**About this exercise**
Find how many lines below hold "arange", and give that number as the entire answer.
───
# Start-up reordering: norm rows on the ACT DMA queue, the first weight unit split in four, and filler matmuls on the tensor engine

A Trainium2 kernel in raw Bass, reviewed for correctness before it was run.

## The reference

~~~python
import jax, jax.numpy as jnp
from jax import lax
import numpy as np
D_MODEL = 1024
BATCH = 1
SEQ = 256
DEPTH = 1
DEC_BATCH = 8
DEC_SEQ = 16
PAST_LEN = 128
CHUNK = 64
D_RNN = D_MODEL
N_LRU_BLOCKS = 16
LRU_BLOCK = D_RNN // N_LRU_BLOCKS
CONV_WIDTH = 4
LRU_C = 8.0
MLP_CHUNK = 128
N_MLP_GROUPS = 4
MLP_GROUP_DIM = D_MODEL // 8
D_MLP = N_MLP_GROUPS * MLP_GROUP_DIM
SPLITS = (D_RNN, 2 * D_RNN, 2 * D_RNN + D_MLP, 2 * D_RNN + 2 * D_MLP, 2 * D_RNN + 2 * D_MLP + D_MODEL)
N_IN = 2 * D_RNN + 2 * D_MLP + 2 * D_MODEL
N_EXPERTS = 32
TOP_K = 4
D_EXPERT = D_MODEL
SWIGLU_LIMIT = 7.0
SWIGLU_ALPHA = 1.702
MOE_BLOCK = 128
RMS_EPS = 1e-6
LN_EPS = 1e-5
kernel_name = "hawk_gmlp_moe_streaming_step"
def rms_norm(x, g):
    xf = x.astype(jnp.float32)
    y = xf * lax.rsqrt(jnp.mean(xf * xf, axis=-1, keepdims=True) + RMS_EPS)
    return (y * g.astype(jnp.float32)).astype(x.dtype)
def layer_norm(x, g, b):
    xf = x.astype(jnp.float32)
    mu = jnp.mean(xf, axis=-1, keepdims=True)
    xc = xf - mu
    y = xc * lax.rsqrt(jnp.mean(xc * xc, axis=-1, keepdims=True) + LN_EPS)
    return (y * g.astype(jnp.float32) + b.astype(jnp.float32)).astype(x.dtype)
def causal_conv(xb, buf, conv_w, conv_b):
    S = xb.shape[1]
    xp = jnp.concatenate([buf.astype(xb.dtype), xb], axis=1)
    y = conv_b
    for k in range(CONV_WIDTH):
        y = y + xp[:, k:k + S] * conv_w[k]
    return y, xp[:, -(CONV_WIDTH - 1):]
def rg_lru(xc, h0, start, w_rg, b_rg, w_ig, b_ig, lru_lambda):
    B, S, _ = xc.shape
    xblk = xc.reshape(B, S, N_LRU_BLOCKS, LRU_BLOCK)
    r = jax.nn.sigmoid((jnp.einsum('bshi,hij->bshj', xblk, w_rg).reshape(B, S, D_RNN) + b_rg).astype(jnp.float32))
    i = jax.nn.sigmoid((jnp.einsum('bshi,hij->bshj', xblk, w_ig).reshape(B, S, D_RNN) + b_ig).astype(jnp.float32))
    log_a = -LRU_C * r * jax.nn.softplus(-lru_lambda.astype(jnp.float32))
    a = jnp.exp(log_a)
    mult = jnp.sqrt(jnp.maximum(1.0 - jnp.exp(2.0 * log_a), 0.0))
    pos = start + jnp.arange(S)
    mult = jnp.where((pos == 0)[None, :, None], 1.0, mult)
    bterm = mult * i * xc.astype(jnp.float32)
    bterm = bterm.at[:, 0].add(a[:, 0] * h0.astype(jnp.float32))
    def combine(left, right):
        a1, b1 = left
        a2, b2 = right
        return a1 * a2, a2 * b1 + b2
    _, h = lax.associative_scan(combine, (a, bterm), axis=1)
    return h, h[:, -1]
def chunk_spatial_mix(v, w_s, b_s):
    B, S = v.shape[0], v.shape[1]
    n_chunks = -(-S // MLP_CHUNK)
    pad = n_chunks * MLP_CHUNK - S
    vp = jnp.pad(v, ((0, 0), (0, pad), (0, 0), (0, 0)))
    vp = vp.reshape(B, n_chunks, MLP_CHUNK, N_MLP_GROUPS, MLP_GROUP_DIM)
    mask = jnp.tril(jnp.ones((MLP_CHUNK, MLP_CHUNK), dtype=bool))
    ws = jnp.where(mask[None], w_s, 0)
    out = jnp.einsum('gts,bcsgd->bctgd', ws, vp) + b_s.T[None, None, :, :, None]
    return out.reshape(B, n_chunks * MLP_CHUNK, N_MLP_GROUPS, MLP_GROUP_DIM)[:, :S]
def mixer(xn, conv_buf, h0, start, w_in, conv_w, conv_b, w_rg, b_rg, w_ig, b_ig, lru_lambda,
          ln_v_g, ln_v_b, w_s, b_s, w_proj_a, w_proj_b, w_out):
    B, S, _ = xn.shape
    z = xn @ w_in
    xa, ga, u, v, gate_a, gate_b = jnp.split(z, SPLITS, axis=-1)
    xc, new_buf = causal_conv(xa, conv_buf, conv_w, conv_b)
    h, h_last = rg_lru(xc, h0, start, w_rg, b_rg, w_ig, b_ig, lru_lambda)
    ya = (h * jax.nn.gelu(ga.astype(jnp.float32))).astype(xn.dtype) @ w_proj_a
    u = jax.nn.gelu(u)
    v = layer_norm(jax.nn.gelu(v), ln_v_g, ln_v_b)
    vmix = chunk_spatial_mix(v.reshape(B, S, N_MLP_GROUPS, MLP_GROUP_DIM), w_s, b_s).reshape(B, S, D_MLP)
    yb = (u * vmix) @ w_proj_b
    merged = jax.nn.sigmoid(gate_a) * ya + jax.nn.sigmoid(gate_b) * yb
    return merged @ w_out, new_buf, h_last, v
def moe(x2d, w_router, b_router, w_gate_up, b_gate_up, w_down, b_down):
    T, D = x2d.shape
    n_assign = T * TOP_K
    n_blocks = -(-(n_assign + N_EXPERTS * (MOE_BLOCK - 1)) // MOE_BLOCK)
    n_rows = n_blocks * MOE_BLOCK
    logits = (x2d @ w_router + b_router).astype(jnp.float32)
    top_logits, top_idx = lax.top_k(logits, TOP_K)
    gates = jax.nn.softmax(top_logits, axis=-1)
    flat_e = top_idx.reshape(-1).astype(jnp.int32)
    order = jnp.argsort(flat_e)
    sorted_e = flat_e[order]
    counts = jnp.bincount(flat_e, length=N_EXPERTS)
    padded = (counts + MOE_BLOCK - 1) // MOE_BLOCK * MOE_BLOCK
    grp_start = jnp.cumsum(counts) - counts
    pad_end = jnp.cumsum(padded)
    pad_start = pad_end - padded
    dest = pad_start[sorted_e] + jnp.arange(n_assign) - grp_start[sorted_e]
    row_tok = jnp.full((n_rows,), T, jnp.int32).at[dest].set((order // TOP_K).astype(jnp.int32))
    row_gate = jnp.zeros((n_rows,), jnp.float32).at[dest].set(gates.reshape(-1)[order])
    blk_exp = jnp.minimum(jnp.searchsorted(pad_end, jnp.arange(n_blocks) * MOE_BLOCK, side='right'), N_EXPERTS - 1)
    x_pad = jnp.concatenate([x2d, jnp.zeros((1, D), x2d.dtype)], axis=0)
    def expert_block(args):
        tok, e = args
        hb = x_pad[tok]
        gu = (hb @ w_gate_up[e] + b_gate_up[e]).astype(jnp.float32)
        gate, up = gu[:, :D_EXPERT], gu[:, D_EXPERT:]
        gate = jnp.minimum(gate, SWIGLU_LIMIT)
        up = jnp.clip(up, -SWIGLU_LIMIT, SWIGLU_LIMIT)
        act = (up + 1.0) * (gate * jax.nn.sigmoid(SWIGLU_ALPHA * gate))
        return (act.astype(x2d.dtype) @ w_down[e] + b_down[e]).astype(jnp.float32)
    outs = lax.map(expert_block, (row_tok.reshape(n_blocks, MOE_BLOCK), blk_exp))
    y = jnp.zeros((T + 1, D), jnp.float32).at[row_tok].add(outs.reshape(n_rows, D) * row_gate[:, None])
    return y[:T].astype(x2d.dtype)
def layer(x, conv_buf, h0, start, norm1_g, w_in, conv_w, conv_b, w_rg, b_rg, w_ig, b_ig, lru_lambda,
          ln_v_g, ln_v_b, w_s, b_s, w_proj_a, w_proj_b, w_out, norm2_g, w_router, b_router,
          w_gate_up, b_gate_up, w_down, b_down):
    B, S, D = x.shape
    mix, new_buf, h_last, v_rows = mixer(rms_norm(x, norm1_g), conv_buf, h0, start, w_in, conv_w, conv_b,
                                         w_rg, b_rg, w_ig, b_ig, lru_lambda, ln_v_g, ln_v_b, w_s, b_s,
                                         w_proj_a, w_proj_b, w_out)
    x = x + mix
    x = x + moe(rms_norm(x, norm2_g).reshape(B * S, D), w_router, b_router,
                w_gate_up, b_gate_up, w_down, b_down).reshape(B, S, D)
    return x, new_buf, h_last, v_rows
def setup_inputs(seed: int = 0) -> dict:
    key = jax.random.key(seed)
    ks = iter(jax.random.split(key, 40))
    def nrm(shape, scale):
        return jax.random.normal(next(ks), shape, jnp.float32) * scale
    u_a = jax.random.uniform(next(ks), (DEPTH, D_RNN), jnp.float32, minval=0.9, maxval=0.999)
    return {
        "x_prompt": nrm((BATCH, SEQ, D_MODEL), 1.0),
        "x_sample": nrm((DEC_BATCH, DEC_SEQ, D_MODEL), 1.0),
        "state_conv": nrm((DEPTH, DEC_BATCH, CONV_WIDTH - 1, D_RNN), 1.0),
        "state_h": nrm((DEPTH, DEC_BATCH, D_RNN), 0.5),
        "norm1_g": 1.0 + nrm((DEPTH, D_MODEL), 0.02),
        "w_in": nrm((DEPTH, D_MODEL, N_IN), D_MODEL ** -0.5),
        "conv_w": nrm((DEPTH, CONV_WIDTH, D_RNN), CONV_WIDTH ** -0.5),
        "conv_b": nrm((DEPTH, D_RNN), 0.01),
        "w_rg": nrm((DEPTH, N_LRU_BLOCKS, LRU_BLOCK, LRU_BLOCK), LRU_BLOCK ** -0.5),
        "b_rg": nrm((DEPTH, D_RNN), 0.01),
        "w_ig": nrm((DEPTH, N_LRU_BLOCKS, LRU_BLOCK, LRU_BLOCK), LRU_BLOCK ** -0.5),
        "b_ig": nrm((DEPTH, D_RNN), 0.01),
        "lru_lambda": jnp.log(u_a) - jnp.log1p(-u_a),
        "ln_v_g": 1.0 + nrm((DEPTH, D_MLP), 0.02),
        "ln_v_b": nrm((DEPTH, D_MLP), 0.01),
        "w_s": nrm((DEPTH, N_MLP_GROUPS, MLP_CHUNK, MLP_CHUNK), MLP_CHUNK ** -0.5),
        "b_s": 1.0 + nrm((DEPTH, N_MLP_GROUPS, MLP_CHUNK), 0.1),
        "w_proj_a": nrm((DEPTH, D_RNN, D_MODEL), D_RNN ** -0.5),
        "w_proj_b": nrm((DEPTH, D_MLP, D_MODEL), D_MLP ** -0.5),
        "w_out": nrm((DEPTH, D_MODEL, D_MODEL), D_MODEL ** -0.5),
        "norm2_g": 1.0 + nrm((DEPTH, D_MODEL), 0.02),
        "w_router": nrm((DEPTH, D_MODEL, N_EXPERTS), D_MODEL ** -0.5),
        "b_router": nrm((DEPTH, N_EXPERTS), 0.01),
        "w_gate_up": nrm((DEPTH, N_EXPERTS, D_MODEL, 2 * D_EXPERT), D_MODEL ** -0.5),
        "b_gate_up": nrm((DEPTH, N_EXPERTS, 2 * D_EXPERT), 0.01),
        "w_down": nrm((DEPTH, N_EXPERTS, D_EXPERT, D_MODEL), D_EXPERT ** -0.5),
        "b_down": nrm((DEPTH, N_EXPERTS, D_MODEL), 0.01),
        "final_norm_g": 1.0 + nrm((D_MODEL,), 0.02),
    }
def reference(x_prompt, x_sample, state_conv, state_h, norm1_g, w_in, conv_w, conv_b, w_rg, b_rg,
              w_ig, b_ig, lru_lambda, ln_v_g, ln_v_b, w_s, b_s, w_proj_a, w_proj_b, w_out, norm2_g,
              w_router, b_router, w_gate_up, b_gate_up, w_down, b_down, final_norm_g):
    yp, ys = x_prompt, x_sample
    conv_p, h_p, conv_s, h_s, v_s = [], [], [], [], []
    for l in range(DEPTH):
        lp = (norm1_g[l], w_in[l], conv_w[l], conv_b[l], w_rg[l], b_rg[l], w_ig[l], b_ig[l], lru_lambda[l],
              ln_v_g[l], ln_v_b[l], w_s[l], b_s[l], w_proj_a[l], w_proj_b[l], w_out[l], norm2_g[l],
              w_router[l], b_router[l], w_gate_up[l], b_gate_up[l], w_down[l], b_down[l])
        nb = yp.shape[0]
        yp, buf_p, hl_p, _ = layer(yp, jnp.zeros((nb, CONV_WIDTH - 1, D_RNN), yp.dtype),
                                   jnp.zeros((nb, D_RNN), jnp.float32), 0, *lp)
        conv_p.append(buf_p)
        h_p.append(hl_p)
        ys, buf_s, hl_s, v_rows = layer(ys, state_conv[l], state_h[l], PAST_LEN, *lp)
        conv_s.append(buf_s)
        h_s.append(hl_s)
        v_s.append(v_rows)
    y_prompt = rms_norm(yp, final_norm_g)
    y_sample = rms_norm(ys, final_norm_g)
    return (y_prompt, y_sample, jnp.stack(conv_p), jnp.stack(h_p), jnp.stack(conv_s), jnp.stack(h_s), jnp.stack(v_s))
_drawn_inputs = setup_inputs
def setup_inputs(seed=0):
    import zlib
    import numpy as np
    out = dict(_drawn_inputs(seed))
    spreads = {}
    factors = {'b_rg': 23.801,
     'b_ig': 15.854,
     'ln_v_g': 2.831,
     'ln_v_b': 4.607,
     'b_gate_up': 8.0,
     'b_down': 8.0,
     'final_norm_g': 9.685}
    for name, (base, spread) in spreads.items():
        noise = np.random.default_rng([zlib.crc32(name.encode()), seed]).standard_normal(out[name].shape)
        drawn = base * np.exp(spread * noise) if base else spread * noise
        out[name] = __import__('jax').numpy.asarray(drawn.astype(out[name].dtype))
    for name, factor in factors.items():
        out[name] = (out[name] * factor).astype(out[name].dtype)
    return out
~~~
───
**Answer box**
3